##### Recorded data

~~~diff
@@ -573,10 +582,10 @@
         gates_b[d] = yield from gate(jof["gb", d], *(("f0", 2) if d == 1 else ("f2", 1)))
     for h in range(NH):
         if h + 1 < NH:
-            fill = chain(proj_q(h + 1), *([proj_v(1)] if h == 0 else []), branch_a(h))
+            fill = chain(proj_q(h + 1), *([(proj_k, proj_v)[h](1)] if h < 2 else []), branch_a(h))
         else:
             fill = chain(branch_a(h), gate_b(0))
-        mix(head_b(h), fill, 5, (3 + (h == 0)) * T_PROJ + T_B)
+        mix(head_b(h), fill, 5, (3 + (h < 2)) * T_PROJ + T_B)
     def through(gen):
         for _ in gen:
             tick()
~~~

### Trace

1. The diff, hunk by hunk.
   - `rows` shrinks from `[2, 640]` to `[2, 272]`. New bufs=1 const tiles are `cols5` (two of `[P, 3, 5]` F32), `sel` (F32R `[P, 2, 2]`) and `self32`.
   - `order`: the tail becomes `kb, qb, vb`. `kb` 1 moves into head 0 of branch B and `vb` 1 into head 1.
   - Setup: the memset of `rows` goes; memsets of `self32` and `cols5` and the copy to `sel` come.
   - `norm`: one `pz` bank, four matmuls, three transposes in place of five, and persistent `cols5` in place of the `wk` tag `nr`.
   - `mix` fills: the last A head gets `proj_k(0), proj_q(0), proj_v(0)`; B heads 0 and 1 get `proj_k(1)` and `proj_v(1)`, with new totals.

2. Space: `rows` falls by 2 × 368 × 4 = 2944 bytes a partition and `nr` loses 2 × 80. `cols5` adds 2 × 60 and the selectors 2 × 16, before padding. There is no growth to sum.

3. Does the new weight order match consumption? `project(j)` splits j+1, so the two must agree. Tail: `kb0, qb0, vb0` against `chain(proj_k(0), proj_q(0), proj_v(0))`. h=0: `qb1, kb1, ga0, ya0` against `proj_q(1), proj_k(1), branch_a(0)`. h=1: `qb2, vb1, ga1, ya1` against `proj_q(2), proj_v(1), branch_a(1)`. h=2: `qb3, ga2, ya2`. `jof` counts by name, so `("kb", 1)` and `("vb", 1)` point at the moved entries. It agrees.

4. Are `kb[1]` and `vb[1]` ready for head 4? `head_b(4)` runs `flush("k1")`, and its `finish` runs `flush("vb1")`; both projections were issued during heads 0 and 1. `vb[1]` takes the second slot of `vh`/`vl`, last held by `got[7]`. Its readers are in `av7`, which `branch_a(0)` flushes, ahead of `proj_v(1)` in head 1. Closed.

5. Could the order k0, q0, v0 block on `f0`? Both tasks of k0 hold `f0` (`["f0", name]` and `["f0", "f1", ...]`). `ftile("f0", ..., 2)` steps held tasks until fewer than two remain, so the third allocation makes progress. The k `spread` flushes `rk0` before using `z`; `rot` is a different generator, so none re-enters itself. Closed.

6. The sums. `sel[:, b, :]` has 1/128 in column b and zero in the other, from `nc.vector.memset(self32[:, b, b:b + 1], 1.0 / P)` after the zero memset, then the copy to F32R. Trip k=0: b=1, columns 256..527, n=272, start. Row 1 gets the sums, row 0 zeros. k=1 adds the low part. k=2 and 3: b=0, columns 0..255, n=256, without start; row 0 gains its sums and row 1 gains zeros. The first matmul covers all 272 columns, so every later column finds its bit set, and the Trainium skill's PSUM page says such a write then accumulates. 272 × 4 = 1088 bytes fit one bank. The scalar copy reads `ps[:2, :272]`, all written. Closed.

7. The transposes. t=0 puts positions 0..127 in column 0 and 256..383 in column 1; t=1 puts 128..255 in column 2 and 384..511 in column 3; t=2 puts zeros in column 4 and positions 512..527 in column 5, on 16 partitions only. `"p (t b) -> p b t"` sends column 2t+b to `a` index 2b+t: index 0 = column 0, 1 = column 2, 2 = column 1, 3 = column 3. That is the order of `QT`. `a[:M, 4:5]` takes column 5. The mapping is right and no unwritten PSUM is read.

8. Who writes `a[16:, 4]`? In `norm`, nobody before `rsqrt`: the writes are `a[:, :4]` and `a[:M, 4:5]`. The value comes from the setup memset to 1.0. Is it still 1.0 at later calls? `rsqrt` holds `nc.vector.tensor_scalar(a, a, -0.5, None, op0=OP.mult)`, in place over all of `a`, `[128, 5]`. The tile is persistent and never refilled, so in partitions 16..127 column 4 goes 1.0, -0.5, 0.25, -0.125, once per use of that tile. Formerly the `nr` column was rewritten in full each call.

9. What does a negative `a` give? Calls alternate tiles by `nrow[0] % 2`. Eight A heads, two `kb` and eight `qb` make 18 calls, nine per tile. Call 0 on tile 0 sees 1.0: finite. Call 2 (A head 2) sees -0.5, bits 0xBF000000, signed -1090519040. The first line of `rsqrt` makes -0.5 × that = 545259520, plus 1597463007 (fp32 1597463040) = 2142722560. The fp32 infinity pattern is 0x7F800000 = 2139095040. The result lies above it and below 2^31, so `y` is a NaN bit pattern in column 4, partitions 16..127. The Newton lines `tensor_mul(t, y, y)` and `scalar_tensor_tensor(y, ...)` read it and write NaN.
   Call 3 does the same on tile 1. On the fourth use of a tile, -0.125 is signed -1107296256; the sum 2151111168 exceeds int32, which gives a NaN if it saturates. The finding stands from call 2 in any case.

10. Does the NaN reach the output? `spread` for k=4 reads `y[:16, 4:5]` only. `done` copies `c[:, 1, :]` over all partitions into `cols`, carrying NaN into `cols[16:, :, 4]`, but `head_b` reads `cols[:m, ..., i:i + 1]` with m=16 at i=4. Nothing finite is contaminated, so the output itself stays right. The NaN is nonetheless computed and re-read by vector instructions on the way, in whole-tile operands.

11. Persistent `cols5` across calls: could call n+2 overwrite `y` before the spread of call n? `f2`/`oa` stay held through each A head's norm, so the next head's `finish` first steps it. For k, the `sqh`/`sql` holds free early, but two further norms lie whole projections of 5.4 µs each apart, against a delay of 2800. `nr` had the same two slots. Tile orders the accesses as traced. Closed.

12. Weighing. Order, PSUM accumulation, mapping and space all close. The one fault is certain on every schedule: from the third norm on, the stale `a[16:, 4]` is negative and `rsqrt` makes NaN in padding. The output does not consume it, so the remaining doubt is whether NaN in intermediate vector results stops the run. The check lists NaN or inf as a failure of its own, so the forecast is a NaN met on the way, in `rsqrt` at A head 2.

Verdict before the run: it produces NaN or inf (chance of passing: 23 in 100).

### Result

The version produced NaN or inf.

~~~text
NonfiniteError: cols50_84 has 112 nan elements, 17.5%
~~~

##########

Work order | Produce a faithful copy of all the material above.

Task output |
~~~diff
@@ -573,10 +582,10 @@
         gates_b[d] = yield from gate(jof["gb", d], *(("f0", 2) if d == 1 else ("f2", 1)))
     for h in range(NH):
         if h + 1 < NH:
-            fill = chain(proj_q(h + 1), *([proj_v(1)] if h == 0 else []), branch_a(h))
+            fill = chain(proj_q(h + 1), *([(proj_k, proj_v)[h](1)] if h < 2 else []), branch_a(h))
         else:
             fill = chain(branch_a(h), gate_b(0))
-        mix(head_b(h), fill, 5, (3 + (h == 0)) * T_PROJ + T_B)
+        mix(head_b(h), fill, 5, (3 + (h < 2)) * T_PROJ + T_B)
     def through(gen):
         for _ in gen:
             tick()
~~~

### Trace

1. The diff, hunk by hunk.
   - `rows` shrinks from `[2, 640]` to `[2, 272]`. New bufs=1 const tiles are `cols5` (two of `[P, 3, 5]` F32), `sel` (F32R `[P, 2, 2]`) and `self32`.
   - `order`: the tail becomes `kb, qb, vb`. `kb` 1 moves into head 0 of branch B and `vb` 1 into head 1.
   - Setup: the memset of `rows` goes; memsets of `self32` and `cols5` and the copy to `sel` come.
   - `norm`: one `pz` bank, four matmuls, three transposes in place of five, and persistent `cols5` in place of the `wk` tag `nr`.
   - `mix` fills: the last A head gets `proj_k(0), proj_q(0), proj_v(0)`; B heads 0 and 1 get `proj_k(1)` and `proj_v(1)`, with new totals.

2. Space: `rows` falls by 2 × 368 × 4 = 2944 bytes a partition and `nr` loses 2 × 80. `cols5` adds 2 × 60 and the selectors 2 × 16, before padding. There is no growth to sum.

3. Does the new weight order match consumption? `project(j)` splits j+1, so the two must agree. Tail: `kb0, qb0, vb0` against `chain(proj_k(0), proj_q(0), proj_v(0))`. h=0: `qb1, kb1, ga0, ya0` against `proj_q(1), proj_k(1), branch_a(0)`. h=1: `qb2, vb1, ga1, ya1` against `proj_q(2), proj_v(1), branch_a(1)`. h=2: `qb3, ga2, ya2`. `jof` counts by name, so `("kb", 1)` and `("vb", 1)` point at the moved entries. It agrees.

4. Are `kb[1]` and `vb[1]` ready for head 4? `head_b(4)` runs `flush("k1")`, and its `finish` runs `flush("vb1")`; both projections were issued during heads 0 and 1. `vb[1]` takes the second slot of `vh`/`vl`, last held by `got[7]`. Its readers are in `av7`, which `branch_a(0)` flushes, ahead of `proj_v(1)` in head 1. Closed.

5. Could the order k0, q0, v0 block on `f0`? Both tasks of k0 hold `f0` (`["f0", name]` and `["f0", "f1", ...]`). `ftile("f0", ..., 2)` steps held tasks until fewer than two remain, so the third allocation makes progress. The k `spread` flushes `rk0` before using `z`; `rot` is a different generator, so none re-enters itself. Closed.

6. The sums. `sel[:, b, :]` has 1/128 in column b and zero in the other, from `nc.vector.memset(self32[:, b, b:b + 1], 1.0 / P)` after the zero memset, then the copy to F32R. Trip k=0: b=1, columns 256..527, n=272, start. Row 1 gets the sums, row 0 zeros. k=1 adds the low part. k=2 and 3: b=0, columns 0..255, n=256, without start; row 0 gains its sums and row 1 gains zeros. The first matmul covers all 272 columns, so every later column finds its bit set, and the Trainium skill's PSUM page says such a write then accumulates. 272 × 4 = 1088 bytes fit one bank. The scalar copy reads `ps[:2, :272]`, all written. Closed.

7. The transposes. t=0 puts positions 0..127 in column 0 and 256..383 in column 1; t=1 puts 128..255 in column 2 and 384..511 in column 3; t=2 puts zeros in column 4 and positions 512..527 in column 5, on 16 partitions only. `"p (t b) -> p b t"` sends column 2t+b to `a` index 2b+t: index 0 = column 0, 1 = column 2, 2 = column 1, 3 = column 3. That is the order of `QT`. `a[:M, 4:5]` takes column 5. The mapping is right and no unwritten PSUM is read.

8. Who writes `a[16:, 4]`? In `norm`, nobody before `rsqrt`: the writes are `a[:, :4]` and `a[:M, 4:5]`. The value comes from the setup memset to 1.0. Is it still 1.0 at later calls? `rsqrt` holds `nc.vector.tensor_scalar(a, a, -0.5, None, op0=OP.mult)`, in place over all of `a`, `[128, 5]`. The tile is persistent and never refilled, so in partitions 16..127 column 4 goes 1.0, -0.5, 0.25, -0.125, once per use of that tile. Formerly the `nr` column was rewritten in full each call.

9. What does a negative `a` give? Calls alternate tiles by `nrow[0] % 2`. Eight A heads, two `kb` and eight `qb` make 18 calls, nine per tile. Call 0 on tile 0 sees 1.0: finite. Call 2 (A head 2) sees -0.5, bits 0xBF000000, signed -1090519040. The first line of `rsqrt` makes -0.5 × that = 545259520, plus 1597463007 (fp32 1597463040) = 2142722560. The fp32 infinity pattern is 0x7F800000 = 2139095040. The result lies above it and below 2^31, so `y` is a NaN bit pattern in column 4, partitions 16..127. The Newton lines `tensor_mul(t, y, y)` and `scalar_tensor_tensor(y, ...)` read it and write NaN.
   Call 3 does the same on tile 1. On the fourth use of a tile, -0.125 is signed -1107296256; the sum 2151111168 exceeds int32, which gives a NaN if it saturates. The finding stands from call 2 in any case.

10. Does the NaN reach the output? `spread` for k=4 reads `y[:16, 4:5]` only. `done` copies `c[:, 1, :]` over all partitions into `cols`, carrying NaN into `cols[16:, :, 4]`, but `head_b` reads `cols[:m, ..., i:i + 1]` with m=16 at i=4. Nothing finite is contaminated, so the output itself stays right. The NaN is nonetheless computed and re-read by vector instructions on the way, in whole-tile operands.

11. Persistent `cols5` across calls: could call n+2 overwrite `y` before the spread of call n? `f2`/`oa` stay held through each A head's norm, so the next head's `finish` first steps it. For k, the `sqh`/`sql` holds free early, but two further norms lie whole projections of 5.4 µs each apart, against a delay of 2800. `nr` had the same two slots. Tile orders the accesses as traced. Closed.

12. Weighing. Order, PSUM accumulation, mapping and space all close. The one fault is certain on every schedule: from the third norm on, the stale `a[16:, 4]` is negative and `rsqrt` makes NaN in padding. The output does not consume it, so the remaining doubt is whether NaN in intermediate vector results stops the run. The check lists NaN or inf as a failure of its own, so the forecast is a NaN met on the way, in `rsqrt` at A head 2.

Verdict before the run: it produces NaN or inf (chance of passing: 23 in 100).

### Result

The version produced NaN or inf.

~~~text
NonfiniteError: cols50_84 has 112 nan elements, 17.5%
~~~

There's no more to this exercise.